■ ASSIGNMENT: Each line of the data below from the one holding "6. Could the" to the one holding "7. Unit 29 on", inclusive, is to be reproduced exactly; no other line belongs in the answer.

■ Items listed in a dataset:
* * * *

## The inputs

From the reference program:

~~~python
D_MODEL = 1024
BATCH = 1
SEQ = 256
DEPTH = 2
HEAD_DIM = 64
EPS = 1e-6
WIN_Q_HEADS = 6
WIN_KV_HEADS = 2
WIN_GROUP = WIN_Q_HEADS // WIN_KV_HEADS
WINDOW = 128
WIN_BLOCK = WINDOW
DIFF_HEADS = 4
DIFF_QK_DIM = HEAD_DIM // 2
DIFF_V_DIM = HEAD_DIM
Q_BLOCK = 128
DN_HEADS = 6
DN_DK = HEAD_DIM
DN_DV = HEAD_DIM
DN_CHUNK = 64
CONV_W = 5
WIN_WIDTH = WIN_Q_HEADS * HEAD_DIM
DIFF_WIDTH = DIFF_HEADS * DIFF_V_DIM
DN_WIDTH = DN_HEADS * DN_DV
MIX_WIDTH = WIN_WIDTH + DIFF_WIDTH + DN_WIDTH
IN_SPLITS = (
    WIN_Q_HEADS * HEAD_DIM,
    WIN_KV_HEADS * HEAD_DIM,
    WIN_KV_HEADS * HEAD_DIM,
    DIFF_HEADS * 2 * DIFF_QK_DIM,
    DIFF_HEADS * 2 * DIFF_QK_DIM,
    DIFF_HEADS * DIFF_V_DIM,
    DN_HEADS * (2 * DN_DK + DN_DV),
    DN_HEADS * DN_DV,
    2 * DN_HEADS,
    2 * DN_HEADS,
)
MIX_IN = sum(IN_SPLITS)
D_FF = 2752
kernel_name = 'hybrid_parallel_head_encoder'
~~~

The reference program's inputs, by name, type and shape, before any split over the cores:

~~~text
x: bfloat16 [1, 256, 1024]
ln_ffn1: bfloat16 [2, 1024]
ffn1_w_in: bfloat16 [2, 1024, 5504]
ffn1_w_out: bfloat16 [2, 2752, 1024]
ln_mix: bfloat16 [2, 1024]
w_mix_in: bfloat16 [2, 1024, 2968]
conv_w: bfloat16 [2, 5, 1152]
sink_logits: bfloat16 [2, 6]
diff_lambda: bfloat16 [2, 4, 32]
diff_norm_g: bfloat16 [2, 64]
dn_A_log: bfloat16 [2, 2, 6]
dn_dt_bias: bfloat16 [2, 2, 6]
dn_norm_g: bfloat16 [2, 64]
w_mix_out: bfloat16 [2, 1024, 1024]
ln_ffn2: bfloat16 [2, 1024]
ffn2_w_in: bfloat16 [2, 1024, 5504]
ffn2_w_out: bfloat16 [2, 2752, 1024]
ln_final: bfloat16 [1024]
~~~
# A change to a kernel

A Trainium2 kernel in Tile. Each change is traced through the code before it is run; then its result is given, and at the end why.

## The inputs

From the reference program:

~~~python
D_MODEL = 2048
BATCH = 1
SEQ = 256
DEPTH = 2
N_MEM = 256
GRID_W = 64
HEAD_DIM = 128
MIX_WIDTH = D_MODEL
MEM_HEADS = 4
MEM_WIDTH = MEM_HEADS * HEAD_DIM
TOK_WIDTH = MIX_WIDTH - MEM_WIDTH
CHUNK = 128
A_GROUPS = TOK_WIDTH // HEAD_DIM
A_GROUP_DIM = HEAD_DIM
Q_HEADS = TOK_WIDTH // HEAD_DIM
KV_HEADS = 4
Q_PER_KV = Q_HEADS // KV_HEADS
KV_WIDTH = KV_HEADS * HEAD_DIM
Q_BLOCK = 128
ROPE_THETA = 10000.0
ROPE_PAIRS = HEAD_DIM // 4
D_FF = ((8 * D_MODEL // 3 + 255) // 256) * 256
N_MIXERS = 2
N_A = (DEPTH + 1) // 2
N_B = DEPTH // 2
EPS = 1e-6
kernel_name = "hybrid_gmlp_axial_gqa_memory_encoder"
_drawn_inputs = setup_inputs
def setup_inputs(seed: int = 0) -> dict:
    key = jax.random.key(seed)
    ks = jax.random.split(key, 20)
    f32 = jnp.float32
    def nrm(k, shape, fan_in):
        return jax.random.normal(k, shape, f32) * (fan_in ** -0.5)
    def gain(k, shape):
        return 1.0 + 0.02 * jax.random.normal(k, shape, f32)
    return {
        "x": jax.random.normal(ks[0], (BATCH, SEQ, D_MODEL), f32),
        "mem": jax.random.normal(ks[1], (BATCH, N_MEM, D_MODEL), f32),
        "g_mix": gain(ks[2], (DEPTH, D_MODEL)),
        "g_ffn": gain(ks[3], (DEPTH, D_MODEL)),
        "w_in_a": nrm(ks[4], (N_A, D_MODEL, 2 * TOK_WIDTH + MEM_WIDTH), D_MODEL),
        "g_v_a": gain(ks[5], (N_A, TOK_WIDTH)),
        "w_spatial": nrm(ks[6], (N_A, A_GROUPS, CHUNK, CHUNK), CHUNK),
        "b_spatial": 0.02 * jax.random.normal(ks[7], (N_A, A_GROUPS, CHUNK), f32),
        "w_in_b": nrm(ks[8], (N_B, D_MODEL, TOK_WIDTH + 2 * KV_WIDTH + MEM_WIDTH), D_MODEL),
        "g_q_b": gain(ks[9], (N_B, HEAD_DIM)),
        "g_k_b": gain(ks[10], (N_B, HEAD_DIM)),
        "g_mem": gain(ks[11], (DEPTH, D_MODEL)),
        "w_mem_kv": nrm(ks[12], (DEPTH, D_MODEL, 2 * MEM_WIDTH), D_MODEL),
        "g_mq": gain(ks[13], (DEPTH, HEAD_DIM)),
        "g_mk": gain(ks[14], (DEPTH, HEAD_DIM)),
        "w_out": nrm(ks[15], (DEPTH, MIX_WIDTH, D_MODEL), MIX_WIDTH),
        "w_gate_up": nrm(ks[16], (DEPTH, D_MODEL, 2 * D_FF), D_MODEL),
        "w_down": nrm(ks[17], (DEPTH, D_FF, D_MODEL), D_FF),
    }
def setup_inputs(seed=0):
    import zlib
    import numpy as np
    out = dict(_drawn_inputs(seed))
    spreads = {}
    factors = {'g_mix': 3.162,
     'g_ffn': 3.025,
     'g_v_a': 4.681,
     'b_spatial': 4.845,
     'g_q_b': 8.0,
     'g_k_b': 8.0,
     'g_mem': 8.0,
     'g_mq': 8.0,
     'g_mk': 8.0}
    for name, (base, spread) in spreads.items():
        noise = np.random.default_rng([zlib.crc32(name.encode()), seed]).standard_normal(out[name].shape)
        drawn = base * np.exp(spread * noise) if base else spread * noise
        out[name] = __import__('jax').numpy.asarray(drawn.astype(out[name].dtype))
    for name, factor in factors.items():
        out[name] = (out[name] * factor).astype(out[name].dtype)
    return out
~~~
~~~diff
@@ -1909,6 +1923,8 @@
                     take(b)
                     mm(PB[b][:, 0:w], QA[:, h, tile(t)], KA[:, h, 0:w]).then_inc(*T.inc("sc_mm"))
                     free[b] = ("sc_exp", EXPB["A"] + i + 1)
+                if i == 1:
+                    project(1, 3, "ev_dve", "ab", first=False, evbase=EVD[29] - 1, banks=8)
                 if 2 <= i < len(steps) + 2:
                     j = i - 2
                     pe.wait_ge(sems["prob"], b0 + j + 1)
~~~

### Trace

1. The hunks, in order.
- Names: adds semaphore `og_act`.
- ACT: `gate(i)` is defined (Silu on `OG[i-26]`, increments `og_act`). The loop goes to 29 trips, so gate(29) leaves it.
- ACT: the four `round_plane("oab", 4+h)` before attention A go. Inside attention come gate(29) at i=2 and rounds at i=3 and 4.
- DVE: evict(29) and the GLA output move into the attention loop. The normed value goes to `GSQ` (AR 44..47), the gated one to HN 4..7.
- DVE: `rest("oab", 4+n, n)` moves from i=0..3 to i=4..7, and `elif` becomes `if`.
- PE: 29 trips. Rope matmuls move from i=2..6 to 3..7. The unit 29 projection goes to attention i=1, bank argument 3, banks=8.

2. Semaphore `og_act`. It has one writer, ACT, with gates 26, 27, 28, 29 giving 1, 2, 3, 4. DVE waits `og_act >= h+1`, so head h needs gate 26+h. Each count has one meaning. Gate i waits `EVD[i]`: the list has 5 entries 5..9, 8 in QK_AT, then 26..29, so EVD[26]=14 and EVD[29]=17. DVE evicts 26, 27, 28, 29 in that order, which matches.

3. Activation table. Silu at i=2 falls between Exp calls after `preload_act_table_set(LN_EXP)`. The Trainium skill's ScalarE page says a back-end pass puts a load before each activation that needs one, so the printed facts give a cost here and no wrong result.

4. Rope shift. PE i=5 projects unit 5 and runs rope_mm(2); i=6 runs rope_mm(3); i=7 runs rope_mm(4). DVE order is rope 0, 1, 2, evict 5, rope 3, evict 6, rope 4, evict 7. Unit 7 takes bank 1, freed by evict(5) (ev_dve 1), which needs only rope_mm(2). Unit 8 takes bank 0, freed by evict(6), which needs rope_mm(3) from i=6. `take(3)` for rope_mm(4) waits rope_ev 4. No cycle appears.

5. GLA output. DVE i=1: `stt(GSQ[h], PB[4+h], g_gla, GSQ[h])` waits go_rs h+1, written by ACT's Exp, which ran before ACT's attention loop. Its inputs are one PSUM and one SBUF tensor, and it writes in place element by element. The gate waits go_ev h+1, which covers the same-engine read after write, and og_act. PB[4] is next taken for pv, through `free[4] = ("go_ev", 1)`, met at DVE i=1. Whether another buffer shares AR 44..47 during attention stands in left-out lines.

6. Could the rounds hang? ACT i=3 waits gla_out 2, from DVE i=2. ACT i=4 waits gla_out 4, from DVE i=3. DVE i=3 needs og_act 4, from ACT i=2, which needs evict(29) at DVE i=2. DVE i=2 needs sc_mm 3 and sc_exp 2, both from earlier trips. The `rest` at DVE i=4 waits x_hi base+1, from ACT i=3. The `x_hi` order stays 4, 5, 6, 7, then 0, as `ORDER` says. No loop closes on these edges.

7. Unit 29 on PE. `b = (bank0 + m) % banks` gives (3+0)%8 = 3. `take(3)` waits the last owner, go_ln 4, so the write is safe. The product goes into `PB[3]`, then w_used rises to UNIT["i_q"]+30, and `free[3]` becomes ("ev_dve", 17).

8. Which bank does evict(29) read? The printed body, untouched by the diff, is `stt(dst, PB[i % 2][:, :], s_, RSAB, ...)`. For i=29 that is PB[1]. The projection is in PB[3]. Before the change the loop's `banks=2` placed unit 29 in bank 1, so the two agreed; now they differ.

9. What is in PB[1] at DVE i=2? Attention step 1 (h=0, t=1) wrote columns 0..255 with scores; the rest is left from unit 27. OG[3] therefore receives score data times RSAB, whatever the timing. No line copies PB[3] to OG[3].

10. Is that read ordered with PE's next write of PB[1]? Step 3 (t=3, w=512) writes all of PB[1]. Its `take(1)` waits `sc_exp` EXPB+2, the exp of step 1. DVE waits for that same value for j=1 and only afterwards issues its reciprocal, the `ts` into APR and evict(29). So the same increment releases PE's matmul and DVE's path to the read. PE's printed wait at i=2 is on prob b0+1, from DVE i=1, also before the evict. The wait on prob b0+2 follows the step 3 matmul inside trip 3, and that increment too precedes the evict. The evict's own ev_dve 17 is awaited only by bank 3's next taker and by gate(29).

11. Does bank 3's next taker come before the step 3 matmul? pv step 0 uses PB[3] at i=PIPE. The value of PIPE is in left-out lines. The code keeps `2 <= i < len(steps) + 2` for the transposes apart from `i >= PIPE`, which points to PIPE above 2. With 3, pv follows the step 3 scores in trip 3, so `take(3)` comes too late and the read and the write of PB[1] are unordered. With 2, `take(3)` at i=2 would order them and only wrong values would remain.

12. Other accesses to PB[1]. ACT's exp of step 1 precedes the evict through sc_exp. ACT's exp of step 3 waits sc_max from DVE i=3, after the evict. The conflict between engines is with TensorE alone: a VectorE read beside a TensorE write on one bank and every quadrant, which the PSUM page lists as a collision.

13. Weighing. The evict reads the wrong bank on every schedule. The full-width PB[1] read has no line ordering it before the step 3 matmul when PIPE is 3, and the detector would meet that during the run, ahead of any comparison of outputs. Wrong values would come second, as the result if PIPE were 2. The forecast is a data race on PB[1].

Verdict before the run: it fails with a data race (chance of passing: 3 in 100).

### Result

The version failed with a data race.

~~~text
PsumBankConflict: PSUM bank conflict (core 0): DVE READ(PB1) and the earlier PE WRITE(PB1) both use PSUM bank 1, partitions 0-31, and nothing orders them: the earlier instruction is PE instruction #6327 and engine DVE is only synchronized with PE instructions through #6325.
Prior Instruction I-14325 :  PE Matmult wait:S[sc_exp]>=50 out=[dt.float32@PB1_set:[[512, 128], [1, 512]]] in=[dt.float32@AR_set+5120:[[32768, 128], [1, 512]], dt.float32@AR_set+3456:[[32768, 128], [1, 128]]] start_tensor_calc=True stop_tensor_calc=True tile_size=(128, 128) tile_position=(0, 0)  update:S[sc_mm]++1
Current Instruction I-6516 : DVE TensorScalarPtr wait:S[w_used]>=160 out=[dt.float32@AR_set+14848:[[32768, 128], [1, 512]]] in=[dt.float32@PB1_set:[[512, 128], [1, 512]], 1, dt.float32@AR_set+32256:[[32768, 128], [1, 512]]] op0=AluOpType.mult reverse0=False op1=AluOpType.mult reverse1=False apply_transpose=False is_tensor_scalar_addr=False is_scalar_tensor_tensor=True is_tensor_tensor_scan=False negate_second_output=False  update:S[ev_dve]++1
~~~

* * * *

■ SOLUTION BELOW:
6. Could the rounds hang? ACT i=3 waits gla_out 2, from DVE i=2. ACT i=4 waits gla_out 4, from DVE i=3. DVE i=3 needs og_act 4, from ACT i=2, which needs evict(29) at DVE i=2. DVE i=2 needs sc_mm 3 and sc_exp 2, both from earlier trips. The `rest` at DVE i=4 waits x_hi base+1, from ACT i=3. The `x_hi` order stays 4, 5, 6, 7, then 0, as `ORDER` says. No loop closes on these edges.

7. Unit 29 on PE. `b = (bank0 + m) % banks` gives (3+0)%8 = 3. `take(3)` waits the last owner, go_ln 4, so the write is safe. The product goes into `PB[3]`, then w_used rises to UNIT["i_q"]+30, and `free[3]` becomes ("ev_dve", 17).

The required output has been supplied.